══ TASK MATERIAL ══
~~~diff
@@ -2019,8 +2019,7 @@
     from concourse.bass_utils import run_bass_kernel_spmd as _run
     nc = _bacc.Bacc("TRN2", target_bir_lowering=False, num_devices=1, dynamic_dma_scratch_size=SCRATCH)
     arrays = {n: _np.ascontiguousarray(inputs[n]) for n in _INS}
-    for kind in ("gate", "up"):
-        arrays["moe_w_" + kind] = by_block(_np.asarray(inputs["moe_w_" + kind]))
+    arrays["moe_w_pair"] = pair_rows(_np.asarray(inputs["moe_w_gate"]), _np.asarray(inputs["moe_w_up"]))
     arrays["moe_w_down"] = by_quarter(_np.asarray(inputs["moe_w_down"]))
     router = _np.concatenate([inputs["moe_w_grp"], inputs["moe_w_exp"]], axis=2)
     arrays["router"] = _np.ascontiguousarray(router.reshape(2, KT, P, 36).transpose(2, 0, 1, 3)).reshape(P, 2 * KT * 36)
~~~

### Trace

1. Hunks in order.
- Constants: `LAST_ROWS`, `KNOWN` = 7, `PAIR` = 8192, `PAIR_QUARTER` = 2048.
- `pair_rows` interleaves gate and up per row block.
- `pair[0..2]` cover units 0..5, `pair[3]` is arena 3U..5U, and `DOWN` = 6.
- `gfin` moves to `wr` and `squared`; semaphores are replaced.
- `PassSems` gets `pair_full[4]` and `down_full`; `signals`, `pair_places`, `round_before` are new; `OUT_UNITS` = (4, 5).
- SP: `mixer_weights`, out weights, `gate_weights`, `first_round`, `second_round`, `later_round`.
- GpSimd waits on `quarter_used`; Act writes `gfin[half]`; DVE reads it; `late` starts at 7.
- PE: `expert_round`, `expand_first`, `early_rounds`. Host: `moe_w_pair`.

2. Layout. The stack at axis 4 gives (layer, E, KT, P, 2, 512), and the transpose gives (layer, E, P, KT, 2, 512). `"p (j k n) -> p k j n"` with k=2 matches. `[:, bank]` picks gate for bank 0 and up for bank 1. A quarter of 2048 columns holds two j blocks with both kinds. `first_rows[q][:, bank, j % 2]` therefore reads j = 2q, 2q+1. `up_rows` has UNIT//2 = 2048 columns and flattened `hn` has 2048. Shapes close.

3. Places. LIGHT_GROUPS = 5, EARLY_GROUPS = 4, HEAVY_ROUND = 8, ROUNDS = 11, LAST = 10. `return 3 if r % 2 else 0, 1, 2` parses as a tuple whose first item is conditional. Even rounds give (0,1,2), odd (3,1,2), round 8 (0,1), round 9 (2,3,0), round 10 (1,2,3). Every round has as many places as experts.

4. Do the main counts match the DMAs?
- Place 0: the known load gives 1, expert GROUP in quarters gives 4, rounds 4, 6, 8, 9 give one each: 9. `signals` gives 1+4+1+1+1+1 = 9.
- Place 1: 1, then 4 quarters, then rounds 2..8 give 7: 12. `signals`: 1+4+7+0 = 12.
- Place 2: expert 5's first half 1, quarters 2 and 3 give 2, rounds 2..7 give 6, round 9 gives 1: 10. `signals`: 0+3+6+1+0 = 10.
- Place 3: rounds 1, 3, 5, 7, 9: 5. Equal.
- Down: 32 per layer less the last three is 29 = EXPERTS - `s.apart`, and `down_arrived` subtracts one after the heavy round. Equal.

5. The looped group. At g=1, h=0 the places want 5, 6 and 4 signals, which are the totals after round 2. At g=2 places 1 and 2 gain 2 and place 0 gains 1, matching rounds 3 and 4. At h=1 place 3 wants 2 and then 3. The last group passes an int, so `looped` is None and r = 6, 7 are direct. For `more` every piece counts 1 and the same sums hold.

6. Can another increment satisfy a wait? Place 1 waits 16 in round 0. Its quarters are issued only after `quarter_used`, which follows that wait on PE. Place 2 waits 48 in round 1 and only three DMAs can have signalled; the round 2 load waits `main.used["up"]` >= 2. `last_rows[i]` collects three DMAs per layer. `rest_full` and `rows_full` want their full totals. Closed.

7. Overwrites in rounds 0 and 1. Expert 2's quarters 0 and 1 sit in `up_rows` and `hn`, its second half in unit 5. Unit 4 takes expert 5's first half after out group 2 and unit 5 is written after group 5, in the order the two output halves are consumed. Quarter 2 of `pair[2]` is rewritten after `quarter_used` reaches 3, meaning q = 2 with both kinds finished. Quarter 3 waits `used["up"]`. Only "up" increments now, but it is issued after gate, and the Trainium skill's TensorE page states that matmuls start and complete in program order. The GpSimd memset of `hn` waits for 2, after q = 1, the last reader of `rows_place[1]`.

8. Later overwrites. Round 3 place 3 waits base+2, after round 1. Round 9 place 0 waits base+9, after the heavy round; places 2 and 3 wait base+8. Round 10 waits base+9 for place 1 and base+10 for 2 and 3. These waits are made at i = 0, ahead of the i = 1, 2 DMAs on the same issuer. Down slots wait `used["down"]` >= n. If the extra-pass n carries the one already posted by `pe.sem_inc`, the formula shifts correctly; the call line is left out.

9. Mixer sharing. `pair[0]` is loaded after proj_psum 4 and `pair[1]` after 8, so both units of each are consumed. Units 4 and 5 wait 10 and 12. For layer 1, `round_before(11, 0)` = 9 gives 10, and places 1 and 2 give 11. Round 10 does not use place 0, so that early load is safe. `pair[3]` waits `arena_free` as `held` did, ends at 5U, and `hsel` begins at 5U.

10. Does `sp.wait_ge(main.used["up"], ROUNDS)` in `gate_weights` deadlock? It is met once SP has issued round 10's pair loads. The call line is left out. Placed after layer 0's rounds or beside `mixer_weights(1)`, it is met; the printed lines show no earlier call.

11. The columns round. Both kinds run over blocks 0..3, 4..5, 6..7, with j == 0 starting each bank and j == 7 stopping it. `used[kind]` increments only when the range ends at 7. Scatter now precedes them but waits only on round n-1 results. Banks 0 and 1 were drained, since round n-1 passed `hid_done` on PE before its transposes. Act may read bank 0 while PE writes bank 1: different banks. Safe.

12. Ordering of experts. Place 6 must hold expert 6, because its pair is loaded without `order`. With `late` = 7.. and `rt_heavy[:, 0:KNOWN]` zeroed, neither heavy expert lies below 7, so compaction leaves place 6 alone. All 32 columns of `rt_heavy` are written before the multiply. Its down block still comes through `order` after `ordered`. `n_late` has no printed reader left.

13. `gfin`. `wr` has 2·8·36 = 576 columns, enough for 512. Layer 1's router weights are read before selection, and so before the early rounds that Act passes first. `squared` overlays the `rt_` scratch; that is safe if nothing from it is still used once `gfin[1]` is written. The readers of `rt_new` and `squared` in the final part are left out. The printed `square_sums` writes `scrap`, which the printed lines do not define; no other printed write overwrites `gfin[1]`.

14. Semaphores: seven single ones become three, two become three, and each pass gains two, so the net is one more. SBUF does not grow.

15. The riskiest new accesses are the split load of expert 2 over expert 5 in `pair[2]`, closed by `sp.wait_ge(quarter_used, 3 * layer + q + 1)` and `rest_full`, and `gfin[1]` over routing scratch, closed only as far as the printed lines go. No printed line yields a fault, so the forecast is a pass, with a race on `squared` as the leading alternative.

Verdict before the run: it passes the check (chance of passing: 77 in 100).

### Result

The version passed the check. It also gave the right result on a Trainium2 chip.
═══
§ **DESCRIPTION OF THE TASK**:
For every record above, print an exact copy.

§ **ANSWER BOX**:
~~~diff
@@ -2019,8 +2019,7 @@
     from concourse.bass_utils import run_bass_kernel_spmd as _run
     nc = _bacc.Bacc("TRN2", target_bir_lowering=False, num_devices=1, dynamic_dma_scratch_size=SCRATCH)
     arrays = {n: _np.ascontiguousarray(inputs[n]) for n in _INS}
-    for kind in ("gate", "up"):
-        arrays["moe_w_" + kind] = by_block(_np.asarray(inputs["moe_w_" + kind]))
+    arrays["moe_w_pair"] = pair_rows(_np.asarray(inputs["moe_w_gate"]), _np.asarray(inputs["moe_w_up"]))
     arrays["moe_w_down"] = by_quarter(_np.asarray(inputs["moe_w_down"]))
     router = _np.concatenate([inputs["moe_w_grp"], inputs["moe_w_exp"]], axis=2)
     arrays["router"] = _np.ascontiguousarray(router.reshape(2, KT, P, 36).transpose(2, 0, 1, 3)).reshape(P, 2 * KT * 36)
~~~

### Trace

1. Hunks in order.
- Constants: `LAST_ROWS`, `KNOWN` = 7, `PAIR` = 8192, `PAIR_QUARTER` = 2048.
- `pair_rows` interleaves gate and up per row block.
- `pair[0..2]` cover units 0..5, `pair[3]` is arena 3U..5U, and `DOWN` = 6.
- `gfin` moves to `wr` and `squared`; semaphores are replaced.
- `PassSems` gets `pair_full[4]` and `down_full`; `signals`, `pair_places`, `round_before` are new; `OUT_UNITS` = (4, 5).
- SP: `mixer_weights`, out weights, `gate_weights`, `first_round`, `second_round`, `later_round`.
- GpSimd waits on `quarter_used`; Act writes `gfin[half]`; DVE reads it; `late` starts at 7.
- PE: `expert_round`, `expand_first`, `early_rounds`. Host: `moe_w_pair`.

2. Layout. The stack at axis 4 gives (layer, E, KT, P, 2, 512), and the transpose gives (layer, E, P, KT, 2, 512). `"p (j k n) -> p k j n"` with k=2 matches. `[:, bank]` picks gate for bank 0 and up for bank 1. A quarter of 2048 columns holds two j blocks with both kinds. `first_rows[q][:, bank, j % 2]` therefore reads j = 2q, 2q+1. `up_rows` has UNIT//2 = 2048 columns and flattened `hn` has 2048. Shapes close.

3. Places. LIGHT_GROUPS = 5, EARLY_GROUPS = 4, HEAVY_ROUND = 8, ROUNDS = 11, LAST = 10. `return 3 if r % 2 else 0, 1, 2` parses as a tuple whose first item is conditional. Even rounds give (0,1,2), odd (3,1,2), round 8 (0,1), round 9 (2,3,0), round 10 (1,2,3). Every round has as many places as experts.

4. Do the main counts match the DMAs?
- Place 0: the known load gives 1, expert GROUP in quarters gives 4, rounds 4, 6, 8, 9 give one each: 9. `signals` gives 1+4+1+1+1+1 = 9.
- Place 1: 1, then 4 quarters, then rounds 2..8 give 7: 12. `signals`: 1+4+7+0 = 12.
- Place 2: expert 5's first half 1, quarters 2 and 3 give 2, rounds 2..7 give 6, round 9 gives 1: 10. `signals`: 0+3+6+1+0 = 10.
- Place 3: rounds 1, 3, 5, 7, 9: 5. Equal.
- Down: 32 per layer less the last three is 29 = EXPERTS - `s.apart`, and `down_arrived` subtracts one after the heavy round. Equal.

5. The looped group. At g=1, h=0 the places want 5, 6 and 4 signals, which are the totals after round 2. At g=2 places 1 and 2 gain 2 and place 0 gains 1, matching rounds 3 and 4. At h=1 place 3 wants 2 and then 3. The last group passes an int, so `looped` is None and r = 6, 7 are direct. For `more` every piece counts 1 and the same sums hold.

6. Can another increment satisfy a wait? Place 1 waits 16 in round 0. Its quarters are issued only after `quarter_used`, which follows that wait on PE. Place 2 waits 48 in round 1 and only three DMAs can have signalled; the round 2 load waits `main.used["up"]` >= 2. `last_rows[i]` collects three DMAs per layer. `rest_full` and `rows_full` want their full totals. Closed.

7. Overwrites in rounds 0 and 1. Expert 2's quarters 0 and 1 sit in `up_rows` and `hn`, its second half in unit 5. Unit 4 takes expert 5's first half after out group 2 and unit 5 is written after group 5, in the order the two output halves are consumed. Quarter 2 of `pair[2]` is rewritten after `quarter_used` reaches 3, meaning q = 2 with both kinds finished. Quarter 3 waits `used["up"]`. Only "up" increments now, but it is issued after gate, and the Trainium skill's TensorE page states that matmuls start and complete in program order. The GpSimd memset of `hn` waits for 2, after q = 1, the last reader of `rows_place[1]`.

8. Later overwrites. Round 3 place 3 waits base+2, after round 1. Round 9 place 0 waits base+9, after the heavy round; places 2 and 3 wait base+8. Round 10 waits base+9 for place 1 and base+10 for 2 and 3. These waits are made at i = 0, ahead of the i = 1, 2 DMAs on the same issuer. Down slots wait `used["down"]` >= n. If the extra-pass n carries the one already posted by `pe.sem_inc`, the formula shifts correctly; the call line is left out.

9. Mixer sharing. `pair[0]` is loaded after proj_psum 4 and `pair[1]` after 8, so both units of each are consumed. Units 4 and 5 wait 10 and 12. For layer 1, `round_before(11, 0)` = 9 gives 10, and places 1 and 2 give 11. Round 10 does not use place 0, so that early load is safe. `pair[3]` waits `arena_free` as `held` did, ends at 5U, and `hsel` begins at 5U.

10. Does `sp.wait_ge(main.used["up"], ROUNDS)` in `gate_weights` deadlock? It is met once SP has issued round 10's pair loads. The call line is left out. Placed after layer 0's rounds or beside `mixer_weights(1)`, it is met; the printed lines show no earlier call.

11. The columns round. Both kinds run over blocks 0..3, 4..5, 6..7, with j == 0 starting each bank and j == 7 stopping it. `used[kind]` increments only when the range ends at 7. Scatter now precedes them but waits only on round n-1 results. Banks 0 and 1 were drained, since round n-1 passed `hid_done` on PE before its transposes. Act may read bank 0 while PE writes bank 1: different banks. Safe.

12. Ordering of experts. Place 6 must hold expert 6, because its pair is loaded without `order`. With `late` = 7.. and `rt_heavy[:, 0:KNOWN]` zeroed, neither heavy expert lies below 7, so compaction leaves place 6 alone. All 32 columns of `rt_heavy` are written before the multiply. Its down block still comes through `order` after `ordered`. `n_late` has no printed reader left.

13. `gfin`. `wr` has 2·8·36 = 576 columns, enough for 512. Layer 1's router weights are read before selection, and so before the early rounds that Act passes first. `squared` overlays the `rt_` scratch; that is safe if nothing from it is still used once `gfin[1]` is written. The readers of `rt_new` and `squared` in the final part are left out. The printed `square_sums` writes `scrap`, which the printed lines do not define; no other printed write overwrites `gfin[1]`.

14. Semaphores: seven single ones become three, two become three, and each pass gains two, so the net is one more. SBUF does not grow.

15. The riskiest new accesses are the split load of expert 2 over expert 5 in `pair[2]`, closed by `sp.wait_ge(quarter_used, 3 * layer + q + 1)` and `rest_full`, and `gfin[1]` over routing scratch, closed only as far as the printed lines go. No printed line yields a fault, so the forecast is a pass, with a race on `squared` as the leading alternative.

Verdict before the run: it passes the check (chance of passing: 77 in 100).

### Result

The version passed the check. It also gave the right result on a Trainium2 chip.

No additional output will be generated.